**Work required:**
Write out only the opening lines of the entries, through the line with "dve.wait_ge(hT_hi, n + 1)".

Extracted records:
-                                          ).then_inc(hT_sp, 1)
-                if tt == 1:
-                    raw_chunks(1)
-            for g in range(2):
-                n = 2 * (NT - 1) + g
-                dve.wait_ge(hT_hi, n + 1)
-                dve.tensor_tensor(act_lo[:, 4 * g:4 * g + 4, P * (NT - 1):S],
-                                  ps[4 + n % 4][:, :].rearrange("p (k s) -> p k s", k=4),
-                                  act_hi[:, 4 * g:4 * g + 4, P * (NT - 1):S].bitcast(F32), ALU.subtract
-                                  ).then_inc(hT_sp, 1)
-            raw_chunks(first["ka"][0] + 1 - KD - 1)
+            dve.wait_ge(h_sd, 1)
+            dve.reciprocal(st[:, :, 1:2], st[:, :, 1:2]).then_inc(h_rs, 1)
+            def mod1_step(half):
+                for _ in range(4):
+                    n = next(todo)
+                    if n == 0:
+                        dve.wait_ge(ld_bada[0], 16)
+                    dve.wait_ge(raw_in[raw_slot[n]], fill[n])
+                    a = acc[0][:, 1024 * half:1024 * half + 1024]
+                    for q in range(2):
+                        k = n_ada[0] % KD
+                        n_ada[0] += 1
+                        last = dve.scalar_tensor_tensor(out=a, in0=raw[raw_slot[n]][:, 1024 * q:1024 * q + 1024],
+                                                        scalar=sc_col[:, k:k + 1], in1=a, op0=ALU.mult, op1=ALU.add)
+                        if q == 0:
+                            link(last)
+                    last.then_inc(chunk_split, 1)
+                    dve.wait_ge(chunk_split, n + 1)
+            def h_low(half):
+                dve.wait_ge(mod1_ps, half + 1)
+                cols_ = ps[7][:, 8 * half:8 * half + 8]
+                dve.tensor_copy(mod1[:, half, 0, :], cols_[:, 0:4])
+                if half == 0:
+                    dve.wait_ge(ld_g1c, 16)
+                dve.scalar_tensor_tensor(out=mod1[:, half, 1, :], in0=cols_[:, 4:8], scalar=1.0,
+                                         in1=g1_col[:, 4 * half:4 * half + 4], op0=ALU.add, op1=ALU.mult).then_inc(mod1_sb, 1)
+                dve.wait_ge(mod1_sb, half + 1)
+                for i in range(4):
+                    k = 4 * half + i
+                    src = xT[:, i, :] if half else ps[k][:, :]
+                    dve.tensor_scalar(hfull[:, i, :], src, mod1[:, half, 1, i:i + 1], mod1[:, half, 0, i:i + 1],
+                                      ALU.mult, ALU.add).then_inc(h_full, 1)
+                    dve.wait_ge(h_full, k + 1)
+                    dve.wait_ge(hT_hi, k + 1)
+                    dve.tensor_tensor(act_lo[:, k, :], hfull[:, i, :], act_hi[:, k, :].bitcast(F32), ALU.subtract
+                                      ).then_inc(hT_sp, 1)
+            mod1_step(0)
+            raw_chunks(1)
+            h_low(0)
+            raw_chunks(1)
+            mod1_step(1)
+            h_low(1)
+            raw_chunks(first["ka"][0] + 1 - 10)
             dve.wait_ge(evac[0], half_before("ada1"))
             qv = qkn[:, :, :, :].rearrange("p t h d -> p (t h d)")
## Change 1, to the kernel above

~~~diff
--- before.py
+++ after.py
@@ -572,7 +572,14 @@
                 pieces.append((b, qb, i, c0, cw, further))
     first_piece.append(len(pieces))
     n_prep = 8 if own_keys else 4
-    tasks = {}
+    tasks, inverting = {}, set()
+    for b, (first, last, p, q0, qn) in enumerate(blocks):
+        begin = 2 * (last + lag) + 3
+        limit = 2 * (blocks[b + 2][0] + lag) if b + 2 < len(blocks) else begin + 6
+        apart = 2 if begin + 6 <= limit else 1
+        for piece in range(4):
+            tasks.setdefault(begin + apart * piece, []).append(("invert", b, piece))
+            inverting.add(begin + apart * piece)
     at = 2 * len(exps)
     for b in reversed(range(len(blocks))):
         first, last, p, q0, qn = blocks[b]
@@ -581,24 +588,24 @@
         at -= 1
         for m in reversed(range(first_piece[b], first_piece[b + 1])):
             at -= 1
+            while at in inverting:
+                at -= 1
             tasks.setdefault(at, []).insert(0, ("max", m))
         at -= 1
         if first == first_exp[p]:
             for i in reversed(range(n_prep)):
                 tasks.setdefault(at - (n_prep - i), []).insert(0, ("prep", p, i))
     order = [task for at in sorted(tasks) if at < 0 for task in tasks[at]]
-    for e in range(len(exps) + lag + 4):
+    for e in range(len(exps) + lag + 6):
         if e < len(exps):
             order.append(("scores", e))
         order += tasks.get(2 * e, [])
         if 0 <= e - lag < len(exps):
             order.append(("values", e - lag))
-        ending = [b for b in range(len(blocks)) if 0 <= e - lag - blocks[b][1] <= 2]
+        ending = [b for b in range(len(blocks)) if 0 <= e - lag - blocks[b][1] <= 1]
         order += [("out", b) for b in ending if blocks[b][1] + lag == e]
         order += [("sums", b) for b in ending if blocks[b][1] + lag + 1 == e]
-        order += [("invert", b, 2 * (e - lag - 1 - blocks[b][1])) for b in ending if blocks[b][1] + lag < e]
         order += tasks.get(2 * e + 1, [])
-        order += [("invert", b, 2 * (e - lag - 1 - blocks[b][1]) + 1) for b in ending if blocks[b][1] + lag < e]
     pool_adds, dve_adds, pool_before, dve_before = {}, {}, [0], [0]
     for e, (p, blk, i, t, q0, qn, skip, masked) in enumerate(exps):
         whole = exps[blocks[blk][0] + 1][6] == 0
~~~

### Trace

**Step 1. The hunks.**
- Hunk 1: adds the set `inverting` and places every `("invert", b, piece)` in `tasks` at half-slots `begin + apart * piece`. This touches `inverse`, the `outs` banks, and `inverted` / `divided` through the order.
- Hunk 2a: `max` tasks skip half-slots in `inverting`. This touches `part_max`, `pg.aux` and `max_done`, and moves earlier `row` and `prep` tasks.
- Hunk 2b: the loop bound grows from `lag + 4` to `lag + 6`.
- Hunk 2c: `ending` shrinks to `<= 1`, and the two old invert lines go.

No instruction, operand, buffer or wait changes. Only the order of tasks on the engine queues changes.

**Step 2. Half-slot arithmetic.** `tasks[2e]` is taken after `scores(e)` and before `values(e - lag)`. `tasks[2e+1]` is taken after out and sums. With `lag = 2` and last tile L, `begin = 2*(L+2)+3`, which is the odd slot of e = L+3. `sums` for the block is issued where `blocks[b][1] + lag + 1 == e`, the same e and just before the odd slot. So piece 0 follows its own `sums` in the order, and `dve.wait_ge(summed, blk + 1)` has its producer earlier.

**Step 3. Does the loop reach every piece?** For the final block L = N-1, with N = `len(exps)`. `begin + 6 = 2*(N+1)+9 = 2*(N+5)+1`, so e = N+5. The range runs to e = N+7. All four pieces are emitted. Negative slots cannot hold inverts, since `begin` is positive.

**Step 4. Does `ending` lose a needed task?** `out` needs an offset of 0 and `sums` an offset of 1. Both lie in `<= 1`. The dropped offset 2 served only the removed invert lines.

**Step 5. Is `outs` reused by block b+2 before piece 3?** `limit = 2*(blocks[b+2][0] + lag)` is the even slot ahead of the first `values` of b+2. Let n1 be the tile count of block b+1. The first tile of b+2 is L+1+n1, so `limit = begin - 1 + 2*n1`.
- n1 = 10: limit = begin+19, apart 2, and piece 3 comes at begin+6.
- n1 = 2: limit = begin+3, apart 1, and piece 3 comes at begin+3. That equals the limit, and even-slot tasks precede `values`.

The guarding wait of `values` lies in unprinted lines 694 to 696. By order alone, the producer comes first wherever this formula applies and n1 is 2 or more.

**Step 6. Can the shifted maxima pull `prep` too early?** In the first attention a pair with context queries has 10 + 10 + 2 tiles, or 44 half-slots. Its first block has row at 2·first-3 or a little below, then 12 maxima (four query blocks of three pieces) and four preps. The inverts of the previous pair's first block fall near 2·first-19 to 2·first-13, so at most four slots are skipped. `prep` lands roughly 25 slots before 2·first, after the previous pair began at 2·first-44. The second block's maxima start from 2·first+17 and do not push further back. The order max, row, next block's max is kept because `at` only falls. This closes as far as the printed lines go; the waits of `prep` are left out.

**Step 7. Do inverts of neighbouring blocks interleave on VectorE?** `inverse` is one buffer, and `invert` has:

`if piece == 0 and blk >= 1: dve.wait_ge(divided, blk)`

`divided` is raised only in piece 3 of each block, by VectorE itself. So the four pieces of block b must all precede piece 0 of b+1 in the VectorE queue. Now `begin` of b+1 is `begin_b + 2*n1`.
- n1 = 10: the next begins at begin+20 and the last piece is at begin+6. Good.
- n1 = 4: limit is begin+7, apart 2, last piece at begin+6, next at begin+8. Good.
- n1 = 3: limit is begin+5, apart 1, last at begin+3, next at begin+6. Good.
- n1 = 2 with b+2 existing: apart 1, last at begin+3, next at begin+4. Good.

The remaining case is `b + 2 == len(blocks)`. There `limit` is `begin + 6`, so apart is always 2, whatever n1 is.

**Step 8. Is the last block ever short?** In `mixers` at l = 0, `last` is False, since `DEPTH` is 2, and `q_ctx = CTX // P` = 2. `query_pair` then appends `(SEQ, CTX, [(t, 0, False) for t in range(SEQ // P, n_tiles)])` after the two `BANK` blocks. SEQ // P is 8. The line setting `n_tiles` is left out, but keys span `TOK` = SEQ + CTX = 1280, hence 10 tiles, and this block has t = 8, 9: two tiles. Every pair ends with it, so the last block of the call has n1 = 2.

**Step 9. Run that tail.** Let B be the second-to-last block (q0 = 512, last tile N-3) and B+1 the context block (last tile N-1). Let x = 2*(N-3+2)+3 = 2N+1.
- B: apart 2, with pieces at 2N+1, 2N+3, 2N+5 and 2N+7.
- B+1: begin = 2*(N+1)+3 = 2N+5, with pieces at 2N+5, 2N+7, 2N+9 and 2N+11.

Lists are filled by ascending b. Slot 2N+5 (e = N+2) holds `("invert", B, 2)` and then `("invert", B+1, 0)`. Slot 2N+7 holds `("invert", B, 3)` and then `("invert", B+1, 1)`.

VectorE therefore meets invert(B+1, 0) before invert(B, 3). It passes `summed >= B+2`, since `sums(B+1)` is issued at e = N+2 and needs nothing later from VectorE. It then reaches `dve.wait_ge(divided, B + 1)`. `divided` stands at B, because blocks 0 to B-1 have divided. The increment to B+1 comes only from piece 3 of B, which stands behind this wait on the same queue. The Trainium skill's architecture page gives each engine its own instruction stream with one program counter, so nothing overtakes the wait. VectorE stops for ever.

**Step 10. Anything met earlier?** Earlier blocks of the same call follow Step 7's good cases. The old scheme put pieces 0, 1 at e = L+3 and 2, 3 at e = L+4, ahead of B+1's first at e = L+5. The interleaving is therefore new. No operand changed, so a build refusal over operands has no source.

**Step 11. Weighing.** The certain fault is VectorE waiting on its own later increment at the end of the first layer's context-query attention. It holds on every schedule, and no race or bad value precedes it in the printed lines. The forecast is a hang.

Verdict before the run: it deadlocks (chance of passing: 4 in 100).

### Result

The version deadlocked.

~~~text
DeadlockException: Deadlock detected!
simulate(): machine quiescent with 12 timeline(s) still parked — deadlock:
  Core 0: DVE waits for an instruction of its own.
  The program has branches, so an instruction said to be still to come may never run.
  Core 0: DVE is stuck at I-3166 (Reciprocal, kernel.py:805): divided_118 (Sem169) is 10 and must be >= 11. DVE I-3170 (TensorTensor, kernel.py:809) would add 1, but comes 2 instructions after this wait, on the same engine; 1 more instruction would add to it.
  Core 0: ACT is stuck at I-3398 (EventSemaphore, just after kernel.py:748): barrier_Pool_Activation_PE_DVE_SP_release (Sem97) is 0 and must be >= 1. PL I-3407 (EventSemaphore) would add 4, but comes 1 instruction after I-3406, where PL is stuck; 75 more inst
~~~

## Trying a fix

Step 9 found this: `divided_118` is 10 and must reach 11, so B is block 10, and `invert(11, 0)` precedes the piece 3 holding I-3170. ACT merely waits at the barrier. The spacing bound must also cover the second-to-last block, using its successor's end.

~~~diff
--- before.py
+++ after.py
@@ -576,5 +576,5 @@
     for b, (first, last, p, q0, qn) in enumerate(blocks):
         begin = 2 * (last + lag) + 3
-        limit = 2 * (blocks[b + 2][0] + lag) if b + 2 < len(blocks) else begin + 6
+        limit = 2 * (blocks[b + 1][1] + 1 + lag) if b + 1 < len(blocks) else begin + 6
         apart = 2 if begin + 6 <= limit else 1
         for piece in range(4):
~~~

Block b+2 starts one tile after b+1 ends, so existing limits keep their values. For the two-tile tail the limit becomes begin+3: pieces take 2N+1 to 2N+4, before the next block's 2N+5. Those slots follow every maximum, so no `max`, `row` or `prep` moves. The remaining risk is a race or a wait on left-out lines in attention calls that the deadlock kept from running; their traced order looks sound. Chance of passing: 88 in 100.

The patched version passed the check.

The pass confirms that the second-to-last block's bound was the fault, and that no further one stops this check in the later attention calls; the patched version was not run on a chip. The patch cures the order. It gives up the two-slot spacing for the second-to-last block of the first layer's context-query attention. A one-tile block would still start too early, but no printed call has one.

**Task solution:**
-                                          ).then_inc(hT_sp, 1)
-                if tt == 1:
-                    raw_chunks(1)
-            for g in range(2):
-                n = 2 * (NT - 1) + g
-                dve.wait_ge(hT_hi, n + 1)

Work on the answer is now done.